▸ Assignment: Return only what lies between the first line of the entries and the line containing "dve.tensor_copy(part[:, 512:1024], po[1][:])", both lines included.
----
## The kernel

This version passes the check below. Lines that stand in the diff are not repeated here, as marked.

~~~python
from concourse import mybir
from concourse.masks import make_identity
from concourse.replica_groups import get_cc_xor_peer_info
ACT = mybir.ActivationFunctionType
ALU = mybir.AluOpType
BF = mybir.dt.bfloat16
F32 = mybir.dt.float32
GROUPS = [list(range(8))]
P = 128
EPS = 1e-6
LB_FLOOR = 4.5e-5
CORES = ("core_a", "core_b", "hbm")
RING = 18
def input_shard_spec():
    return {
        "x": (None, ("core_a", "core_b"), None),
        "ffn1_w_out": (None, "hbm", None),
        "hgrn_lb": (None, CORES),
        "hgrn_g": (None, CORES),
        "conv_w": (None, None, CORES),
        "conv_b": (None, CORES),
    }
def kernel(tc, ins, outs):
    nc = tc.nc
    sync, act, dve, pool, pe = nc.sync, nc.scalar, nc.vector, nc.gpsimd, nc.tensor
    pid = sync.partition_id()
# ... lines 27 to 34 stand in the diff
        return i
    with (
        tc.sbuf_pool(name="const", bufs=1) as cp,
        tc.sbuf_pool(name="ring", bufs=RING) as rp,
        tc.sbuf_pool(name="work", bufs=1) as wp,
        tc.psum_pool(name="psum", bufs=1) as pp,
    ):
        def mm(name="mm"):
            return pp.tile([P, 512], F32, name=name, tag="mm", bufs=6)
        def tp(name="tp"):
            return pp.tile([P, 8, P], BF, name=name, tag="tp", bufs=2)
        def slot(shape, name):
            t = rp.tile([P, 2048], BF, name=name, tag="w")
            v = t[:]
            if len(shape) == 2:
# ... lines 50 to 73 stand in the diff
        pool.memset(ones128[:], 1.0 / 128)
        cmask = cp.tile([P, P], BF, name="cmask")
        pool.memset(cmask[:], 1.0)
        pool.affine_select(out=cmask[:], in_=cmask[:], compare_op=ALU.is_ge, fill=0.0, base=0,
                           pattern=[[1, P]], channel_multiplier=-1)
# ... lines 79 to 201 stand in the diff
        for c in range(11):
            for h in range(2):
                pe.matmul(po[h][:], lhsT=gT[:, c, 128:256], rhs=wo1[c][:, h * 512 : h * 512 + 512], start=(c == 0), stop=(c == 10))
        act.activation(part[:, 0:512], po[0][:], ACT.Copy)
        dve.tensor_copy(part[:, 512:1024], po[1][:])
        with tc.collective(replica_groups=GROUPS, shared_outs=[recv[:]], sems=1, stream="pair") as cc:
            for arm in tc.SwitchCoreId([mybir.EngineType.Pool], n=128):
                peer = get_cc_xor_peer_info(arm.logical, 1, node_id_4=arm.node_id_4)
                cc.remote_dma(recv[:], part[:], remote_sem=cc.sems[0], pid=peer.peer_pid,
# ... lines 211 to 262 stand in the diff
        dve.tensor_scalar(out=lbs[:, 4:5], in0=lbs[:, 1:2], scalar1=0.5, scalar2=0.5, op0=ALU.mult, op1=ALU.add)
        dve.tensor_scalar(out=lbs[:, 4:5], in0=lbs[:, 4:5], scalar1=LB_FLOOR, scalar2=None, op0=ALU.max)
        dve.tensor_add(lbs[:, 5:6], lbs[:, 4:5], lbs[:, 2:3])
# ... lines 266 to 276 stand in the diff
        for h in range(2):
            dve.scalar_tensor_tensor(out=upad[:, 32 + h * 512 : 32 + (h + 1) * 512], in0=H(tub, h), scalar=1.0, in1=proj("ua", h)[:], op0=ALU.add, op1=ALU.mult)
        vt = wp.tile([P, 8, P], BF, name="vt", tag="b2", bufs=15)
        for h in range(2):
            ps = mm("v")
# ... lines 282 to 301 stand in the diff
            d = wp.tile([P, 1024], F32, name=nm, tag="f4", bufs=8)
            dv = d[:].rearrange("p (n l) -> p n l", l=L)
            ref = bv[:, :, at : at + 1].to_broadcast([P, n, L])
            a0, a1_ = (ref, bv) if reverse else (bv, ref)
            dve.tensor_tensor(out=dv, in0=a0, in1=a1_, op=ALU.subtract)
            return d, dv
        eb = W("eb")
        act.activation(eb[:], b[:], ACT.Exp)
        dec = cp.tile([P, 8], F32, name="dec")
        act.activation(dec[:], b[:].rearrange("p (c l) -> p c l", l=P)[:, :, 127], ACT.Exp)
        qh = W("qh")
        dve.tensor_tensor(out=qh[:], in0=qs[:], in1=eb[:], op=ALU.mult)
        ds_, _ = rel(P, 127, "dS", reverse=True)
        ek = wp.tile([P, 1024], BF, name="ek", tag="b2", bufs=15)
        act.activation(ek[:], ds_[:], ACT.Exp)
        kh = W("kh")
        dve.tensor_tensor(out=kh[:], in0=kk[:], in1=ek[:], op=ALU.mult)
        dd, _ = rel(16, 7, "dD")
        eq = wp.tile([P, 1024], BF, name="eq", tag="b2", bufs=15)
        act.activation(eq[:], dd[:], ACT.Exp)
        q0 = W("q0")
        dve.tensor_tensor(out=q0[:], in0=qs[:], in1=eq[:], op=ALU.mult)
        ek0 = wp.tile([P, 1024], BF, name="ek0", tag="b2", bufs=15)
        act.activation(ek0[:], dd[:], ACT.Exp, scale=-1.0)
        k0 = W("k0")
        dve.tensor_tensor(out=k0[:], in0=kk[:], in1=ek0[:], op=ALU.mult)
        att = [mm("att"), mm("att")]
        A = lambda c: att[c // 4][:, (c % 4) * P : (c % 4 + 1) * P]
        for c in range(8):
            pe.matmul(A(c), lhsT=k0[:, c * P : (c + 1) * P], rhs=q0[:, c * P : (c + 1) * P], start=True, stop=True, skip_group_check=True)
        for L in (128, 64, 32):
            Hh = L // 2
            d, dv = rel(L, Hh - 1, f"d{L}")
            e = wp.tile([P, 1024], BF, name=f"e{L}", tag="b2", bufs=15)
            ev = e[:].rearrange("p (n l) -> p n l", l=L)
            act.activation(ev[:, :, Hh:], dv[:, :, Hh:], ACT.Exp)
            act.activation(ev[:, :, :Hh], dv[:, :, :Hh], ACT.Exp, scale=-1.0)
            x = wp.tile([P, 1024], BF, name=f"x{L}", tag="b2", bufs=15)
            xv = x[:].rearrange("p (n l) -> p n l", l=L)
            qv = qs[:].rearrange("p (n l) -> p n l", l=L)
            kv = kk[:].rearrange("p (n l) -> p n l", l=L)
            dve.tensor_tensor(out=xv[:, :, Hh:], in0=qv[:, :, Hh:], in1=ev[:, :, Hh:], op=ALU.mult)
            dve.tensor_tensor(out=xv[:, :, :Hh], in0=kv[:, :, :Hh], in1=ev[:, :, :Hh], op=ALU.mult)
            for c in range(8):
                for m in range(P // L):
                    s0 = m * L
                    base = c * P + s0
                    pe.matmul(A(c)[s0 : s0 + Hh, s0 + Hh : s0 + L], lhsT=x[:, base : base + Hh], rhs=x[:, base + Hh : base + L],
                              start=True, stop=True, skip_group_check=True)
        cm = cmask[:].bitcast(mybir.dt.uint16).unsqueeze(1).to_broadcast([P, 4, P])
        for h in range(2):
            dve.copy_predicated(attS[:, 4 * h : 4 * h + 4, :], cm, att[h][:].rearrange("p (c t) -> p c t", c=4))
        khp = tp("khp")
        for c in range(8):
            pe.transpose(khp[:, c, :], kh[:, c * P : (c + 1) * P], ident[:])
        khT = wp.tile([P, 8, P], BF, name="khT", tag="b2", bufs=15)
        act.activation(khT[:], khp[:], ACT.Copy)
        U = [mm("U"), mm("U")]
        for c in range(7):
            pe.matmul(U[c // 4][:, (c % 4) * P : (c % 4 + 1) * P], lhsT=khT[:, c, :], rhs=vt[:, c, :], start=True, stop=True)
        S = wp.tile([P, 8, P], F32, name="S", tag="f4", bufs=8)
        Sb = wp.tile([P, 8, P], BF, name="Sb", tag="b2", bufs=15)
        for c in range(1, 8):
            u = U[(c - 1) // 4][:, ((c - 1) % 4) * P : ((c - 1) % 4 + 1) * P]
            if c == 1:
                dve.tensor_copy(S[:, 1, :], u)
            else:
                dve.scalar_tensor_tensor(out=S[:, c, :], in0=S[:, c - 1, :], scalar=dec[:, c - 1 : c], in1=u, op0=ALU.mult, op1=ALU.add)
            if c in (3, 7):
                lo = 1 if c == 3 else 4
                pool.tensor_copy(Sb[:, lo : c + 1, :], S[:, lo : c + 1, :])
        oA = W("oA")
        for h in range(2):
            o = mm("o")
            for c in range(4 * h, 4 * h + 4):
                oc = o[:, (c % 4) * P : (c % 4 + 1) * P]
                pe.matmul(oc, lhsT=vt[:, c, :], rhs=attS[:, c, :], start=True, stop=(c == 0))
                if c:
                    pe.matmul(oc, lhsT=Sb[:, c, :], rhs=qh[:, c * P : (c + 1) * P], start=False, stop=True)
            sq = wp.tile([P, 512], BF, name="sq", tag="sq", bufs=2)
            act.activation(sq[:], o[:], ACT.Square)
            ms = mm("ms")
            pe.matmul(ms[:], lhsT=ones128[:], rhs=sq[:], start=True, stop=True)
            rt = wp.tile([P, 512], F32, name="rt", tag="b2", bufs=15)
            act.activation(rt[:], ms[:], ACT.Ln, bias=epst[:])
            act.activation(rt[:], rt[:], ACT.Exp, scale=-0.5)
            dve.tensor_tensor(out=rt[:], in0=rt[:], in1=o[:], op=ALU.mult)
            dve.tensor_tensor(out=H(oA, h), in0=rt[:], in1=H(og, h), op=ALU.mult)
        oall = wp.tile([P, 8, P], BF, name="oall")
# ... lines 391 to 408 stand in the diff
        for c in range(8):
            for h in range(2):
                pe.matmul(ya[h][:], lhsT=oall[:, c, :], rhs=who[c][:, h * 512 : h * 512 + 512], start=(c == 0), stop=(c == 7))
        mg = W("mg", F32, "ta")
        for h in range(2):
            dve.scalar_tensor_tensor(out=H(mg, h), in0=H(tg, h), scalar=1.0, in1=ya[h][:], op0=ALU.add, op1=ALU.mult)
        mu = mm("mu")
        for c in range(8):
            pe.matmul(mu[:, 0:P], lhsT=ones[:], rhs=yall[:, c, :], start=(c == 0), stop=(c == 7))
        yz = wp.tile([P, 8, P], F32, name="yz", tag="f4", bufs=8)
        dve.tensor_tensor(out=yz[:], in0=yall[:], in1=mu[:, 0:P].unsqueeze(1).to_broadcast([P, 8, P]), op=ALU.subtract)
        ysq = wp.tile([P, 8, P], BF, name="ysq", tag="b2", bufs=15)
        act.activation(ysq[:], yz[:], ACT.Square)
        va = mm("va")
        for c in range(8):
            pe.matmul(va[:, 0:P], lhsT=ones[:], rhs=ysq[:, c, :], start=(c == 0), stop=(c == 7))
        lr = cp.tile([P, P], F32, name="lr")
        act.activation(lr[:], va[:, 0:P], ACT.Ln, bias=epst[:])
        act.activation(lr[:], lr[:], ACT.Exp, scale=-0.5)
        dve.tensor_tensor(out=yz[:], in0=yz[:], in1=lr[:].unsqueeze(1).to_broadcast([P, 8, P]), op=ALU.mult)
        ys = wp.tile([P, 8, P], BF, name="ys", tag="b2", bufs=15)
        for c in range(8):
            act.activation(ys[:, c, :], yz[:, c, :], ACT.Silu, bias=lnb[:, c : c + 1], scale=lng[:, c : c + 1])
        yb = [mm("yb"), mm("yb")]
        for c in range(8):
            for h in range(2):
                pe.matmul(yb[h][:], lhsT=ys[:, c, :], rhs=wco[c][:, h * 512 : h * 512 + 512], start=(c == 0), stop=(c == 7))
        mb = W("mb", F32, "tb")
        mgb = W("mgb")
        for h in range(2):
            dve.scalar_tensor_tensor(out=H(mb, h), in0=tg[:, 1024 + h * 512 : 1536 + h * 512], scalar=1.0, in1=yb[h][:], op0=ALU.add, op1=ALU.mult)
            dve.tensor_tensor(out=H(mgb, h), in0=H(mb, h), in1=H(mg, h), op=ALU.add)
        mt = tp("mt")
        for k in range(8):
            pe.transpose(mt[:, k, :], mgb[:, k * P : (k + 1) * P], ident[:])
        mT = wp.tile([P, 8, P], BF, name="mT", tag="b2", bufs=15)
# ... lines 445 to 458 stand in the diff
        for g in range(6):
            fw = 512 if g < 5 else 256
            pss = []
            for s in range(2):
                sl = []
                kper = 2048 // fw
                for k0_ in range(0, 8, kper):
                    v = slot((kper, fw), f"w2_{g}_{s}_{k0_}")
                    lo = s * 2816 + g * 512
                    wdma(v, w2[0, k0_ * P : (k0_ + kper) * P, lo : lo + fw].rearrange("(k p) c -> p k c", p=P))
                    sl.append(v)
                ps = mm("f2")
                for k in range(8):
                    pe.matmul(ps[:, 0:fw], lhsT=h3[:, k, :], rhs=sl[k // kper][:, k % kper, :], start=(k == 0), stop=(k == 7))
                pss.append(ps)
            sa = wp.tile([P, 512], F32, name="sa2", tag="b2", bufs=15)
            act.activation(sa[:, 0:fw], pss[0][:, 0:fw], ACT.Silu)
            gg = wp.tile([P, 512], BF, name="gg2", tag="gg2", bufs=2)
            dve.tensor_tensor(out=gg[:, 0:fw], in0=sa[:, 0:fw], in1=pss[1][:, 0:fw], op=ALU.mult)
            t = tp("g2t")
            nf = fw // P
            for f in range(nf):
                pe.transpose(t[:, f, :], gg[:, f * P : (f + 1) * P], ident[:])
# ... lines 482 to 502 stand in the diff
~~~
----
▸ Task solution:
## The kernel

This version passes the check below. Lines that stand in the diff are not repeated here, as marked.

~~~python
from concourse import mybir
from concourse.masks import make_identity
from concourse.replica_groups import get_cc_xor_peer_info
ACT = mybir.ActivationFunctionType
ALU = mybir.AluOpType
BF = mybir.dt.bfloat16
F32 = mybir.dt.float32
GROUPS = [list(range(8))]
P = 128
EPS = 1e-6
LB_FLOOR = 4.5e-5
CORES = ("core_a", "core_b", "hbm")
RING = 18
def input_shard_spec():
    return {
        "x": (None, ("core_a", "core_b"), None),
        "ffn1_w_out": (None, "hbm", None),
        "hgrn_lb": (None, CORES),
        "hgrn_g": (None, CORES),
        "conv_w": (None, None, CORES),
        "conv_b": (None, CORES),
    }
def kernel(tc, ins, outs):
    nc = tc.nc
    sync, act, dve, pool, pe = nc.sync, nc.scalar, nc.vector, nc.gpsimd, nc.tensor
    pid = sync.partition_id()
# ... lines 27 to 34 stand in the diff
        return i
    with (
        tc.sbuf_pool(name="const", bufs=1) as cp,
        tc.sbuf_pool(name="ring", bufs=RING) as rp,
        tc.sbuf_pool(name="work", bufs=1) as wp,
        tc.psum_pool(name="psum", bufs=1) as pp,
    ):
        def mm(name="mm"):
            return pp.tile([P, 512], F32, name=name, tag="mm", bufs=6)
        def tp(name="tp"):
            return pp.tile([P, 8, P], BF, name=name, tag="tp", bufs=2)
        def slot(shape, name):
            t = rp.tile([P, 2048], BF, name=name, tag="w")
            v = t[:]
            if len(shape) == 2:
# ... lines 50 to 73 stand in the diff
        pool.memset(ones128[:], 1.0 / 128)
        cmask = cp.tile([P, P], BF, name="cmask")
        pool.memset(cmask[:], 1.0)
        pool.affine_select(out=cmask[:], in_=cmask[:], compare_op=ALU.is_ge, fill=0.0, base=0,
                           pattern=[[1, P]], channel_multiplier=-1)
# ... lines 79 to 201 stand in the diff
        for c in range(11):
            for h in range(2):
                pe.matmul(po[h][:], lhsT=gT[:, c, 128:256], rhs=wo1[c][:, h * 512 : h * 512 + 512], start=(c == 0), stop=(c == 10))
        act.activation(part[:, 0:512], po[0][:], ACT.Copy)
        dve.tensor_copy(part[:, 512:1024], po[1][:])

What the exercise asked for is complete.